_WHAT THE TASK REQUIRES:_ Collect the lines of the entries where "median" shows up.

_DATA IN THIS EXERCISE:_
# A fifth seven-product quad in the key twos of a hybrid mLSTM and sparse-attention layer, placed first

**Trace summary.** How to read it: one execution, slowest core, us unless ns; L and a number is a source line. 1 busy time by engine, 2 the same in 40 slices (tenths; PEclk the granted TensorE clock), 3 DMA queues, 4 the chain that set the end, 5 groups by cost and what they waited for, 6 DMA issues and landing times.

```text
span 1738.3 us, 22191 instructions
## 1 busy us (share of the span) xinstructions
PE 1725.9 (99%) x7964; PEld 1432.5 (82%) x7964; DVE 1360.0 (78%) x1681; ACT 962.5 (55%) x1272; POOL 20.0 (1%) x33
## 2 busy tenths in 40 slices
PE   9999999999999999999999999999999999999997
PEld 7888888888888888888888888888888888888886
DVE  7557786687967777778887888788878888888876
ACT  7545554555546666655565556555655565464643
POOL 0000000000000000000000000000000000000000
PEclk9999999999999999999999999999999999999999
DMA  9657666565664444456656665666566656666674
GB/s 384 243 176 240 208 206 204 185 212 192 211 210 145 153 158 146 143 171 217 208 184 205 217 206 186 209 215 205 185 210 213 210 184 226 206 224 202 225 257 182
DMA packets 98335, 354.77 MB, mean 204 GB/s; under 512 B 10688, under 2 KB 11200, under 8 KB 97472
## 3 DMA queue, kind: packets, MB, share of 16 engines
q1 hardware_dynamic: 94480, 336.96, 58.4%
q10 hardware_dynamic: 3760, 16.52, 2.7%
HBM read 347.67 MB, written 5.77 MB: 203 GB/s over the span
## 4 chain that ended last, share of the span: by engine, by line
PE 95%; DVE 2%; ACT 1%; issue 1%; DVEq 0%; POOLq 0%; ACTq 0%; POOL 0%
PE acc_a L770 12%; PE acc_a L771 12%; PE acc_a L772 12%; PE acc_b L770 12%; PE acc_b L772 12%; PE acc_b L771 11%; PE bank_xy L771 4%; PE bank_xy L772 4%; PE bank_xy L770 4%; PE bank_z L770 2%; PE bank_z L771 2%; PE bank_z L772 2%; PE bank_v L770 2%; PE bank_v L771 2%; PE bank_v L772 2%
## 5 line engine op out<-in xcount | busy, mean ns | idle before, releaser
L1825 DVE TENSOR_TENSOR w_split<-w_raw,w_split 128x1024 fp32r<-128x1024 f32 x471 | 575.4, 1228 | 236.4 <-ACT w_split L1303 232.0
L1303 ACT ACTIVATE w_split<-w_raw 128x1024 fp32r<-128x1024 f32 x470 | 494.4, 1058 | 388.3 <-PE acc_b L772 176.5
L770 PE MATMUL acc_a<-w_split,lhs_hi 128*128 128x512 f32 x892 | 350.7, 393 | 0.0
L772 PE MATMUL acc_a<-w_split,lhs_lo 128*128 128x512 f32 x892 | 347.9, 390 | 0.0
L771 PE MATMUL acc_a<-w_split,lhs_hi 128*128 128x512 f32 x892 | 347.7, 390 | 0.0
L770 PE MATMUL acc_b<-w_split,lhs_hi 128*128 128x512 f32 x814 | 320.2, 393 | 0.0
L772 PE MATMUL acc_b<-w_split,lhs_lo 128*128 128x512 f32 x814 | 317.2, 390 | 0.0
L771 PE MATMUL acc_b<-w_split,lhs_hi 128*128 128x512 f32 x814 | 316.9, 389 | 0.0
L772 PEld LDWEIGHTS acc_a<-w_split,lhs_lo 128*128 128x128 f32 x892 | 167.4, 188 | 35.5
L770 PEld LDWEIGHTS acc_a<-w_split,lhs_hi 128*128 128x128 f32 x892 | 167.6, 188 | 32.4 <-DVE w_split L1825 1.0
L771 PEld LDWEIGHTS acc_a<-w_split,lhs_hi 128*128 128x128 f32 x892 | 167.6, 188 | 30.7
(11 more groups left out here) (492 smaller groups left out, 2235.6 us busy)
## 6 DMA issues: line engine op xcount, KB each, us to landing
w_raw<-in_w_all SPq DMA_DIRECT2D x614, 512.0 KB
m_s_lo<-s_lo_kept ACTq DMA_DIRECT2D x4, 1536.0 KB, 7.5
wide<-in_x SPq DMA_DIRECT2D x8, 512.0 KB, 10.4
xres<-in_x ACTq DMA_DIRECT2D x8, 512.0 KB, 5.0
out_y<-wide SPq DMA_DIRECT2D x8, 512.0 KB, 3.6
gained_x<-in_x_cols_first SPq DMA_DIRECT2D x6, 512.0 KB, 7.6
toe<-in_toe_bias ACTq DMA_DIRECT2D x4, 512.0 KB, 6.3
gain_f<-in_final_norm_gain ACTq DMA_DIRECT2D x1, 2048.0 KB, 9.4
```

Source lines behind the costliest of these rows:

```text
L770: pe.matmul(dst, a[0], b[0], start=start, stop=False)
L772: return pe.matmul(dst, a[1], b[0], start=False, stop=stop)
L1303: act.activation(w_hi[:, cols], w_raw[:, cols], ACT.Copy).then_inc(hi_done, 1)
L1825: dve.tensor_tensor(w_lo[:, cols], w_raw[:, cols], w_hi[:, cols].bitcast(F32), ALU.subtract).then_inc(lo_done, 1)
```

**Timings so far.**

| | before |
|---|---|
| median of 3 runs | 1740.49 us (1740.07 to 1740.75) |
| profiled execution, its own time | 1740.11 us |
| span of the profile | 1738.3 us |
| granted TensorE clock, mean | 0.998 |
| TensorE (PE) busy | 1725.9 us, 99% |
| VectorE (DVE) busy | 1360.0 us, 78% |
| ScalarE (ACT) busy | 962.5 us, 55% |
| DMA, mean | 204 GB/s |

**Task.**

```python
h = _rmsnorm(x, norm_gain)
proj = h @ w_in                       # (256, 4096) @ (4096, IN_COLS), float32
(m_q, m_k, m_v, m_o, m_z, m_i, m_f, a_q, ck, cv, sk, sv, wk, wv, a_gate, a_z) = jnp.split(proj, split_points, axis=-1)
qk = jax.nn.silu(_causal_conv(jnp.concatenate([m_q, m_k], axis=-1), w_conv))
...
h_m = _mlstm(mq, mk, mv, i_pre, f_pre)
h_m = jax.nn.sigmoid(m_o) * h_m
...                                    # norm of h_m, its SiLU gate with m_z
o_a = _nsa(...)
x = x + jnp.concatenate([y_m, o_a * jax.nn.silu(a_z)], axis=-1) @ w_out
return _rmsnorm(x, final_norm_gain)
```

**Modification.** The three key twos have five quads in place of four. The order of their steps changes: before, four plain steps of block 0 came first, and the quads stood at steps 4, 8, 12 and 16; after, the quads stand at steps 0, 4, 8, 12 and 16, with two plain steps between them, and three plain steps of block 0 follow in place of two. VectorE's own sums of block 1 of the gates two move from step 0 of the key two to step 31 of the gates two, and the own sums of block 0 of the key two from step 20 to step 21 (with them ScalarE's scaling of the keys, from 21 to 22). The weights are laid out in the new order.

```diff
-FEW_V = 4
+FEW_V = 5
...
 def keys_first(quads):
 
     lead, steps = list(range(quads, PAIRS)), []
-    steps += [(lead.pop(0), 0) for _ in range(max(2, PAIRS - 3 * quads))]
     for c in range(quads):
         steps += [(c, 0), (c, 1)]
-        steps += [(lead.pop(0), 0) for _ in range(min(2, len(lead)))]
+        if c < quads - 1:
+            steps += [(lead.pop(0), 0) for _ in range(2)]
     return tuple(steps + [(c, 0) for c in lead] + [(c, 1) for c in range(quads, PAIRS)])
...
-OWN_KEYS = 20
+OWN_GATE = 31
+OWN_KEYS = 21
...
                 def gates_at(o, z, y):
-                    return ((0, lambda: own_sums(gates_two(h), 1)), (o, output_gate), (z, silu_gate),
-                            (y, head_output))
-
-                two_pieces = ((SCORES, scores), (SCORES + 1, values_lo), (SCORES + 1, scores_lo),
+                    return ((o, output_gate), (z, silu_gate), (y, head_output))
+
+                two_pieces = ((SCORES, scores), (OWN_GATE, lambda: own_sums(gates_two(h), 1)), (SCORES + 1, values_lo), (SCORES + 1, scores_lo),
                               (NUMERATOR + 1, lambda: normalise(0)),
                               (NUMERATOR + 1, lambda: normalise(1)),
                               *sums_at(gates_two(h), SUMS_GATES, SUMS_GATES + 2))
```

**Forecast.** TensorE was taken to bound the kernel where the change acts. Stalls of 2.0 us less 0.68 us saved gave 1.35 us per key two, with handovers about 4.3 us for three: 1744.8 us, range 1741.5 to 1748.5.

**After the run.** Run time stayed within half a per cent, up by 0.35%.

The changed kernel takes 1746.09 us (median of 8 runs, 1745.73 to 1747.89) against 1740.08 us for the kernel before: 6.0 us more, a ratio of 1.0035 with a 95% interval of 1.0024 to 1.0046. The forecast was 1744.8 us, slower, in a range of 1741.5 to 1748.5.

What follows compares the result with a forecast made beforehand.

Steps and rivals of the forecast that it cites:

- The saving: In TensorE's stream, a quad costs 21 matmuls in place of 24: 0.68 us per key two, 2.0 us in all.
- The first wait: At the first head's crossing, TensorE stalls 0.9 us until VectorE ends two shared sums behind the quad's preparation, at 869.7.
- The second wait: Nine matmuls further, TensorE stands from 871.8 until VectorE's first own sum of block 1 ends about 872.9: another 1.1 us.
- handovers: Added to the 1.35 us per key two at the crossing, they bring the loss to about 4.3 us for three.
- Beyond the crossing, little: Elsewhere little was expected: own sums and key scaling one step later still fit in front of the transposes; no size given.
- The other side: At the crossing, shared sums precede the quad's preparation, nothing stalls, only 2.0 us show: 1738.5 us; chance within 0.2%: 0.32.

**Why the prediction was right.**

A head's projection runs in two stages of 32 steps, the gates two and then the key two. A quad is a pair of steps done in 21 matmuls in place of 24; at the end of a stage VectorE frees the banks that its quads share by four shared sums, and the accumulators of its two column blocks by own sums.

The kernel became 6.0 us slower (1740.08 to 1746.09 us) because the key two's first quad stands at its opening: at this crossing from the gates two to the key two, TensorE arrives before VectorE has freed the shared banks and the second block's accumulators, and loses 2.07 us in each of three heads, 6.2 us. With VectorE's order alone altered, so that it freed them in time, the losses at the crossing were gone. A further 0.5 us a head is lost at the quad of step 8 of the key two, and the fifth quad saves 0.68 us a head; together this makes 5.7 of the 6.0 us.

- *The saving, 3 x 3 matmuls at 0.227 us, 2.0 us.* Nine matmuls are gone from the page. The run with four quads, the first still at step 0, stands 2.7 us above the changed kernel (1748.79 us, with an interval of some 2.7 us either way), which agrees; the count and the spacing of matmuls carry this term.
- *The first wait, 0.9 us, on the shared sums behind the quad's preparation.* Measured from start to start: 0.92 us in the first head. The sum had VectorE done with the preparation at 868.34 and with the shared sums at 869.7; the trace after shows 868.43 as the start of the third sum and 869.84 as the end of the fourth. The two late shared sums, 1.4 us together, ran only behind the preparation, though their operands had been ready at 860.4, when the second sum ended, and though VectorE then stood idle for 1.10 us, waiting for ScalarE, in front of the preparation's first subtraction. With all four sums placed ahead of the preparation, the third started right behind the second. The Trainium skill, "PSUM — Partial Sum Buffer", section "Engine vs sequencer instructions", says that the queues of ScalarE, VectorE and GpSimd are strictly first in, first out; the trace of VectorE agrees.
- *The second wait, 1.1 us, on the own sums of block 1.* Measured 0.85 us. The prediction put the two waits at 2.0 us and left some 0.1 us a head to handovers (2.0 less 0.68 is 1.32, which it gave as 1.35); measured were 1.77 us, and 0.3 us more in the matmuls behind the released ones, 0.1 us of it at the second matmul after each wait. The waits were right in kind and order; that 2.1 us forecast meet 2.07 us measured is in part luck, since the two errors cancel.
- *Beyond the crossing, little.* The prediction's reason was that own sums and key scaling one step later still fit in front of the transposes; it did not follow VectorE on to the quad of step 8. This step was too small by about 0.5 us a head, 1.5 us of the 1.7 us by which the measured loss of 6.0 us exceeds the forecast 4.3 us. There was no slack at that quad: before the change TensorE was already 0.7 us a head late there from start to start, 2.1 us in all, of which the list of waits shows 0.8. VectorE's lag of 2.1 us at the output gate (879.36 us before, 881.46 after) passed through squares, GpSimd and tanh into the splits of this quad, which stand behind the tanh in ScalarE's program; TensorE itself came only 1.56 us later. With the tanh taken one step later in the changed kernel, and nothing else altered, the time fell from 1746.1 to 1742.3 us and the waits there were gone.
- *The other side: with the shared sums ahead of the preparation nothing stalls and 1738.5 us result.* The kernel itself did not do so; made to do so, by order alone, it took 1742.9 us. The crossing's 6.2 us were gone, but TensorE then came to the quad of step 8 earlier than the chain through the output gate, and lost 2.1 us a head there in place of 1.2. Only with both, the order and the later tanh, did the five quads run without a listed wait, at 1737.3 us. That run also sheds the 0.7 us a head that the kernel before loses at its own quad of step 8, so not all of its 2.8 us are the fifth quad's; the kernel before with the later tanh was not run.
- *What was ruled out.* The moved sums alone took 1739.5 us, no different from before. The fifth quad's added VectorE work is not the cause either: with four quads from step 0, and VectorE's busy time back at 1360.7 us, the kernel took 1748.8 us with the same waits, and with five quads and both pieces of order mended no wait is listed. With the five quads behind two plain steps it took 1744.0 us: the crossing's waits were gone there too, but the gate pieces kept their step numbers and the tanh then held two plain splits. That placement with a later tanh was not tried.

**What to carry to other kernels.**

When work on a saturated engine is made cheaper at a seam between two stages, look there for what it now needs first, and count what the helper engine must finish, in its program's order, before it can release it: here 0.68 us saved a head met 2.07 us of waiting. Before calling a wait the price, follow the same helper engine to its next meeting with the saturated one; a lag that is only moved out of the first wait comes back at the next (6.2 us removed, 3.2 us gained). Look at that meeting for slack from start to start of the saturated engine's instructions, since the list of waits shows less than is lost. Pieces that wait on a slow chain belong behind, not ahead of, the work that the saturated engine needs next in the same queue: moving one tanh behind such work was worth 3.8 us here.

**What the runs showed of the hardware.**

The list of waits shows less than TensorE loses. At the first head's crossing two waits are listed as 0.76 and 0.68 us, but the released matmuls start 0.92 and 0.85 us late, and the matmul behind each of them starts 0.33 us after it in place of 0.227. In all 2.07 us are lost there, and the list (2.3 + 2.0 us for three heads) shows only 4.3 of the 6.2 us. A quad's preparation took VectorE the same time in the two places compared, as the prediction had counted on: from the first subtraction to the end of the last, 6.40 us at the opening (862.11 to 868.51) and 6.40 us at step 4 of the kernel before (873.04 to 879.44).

_RESPONSE BOX:_
| median of 3 runs | 1740.49 us (1740.07 to 1740.75) |
The changed kernel takes 1746.09 us (median of 8 runs, 1745.73 to 1747.89) against 1740.08 us for the kernel before: 6.0 us more, a ratio of 1.0035 with a 95% interval of 1.0024 to 1.0046. The forecast was 1744.8 us, slower, in a range of 1741.5 to 1748.5.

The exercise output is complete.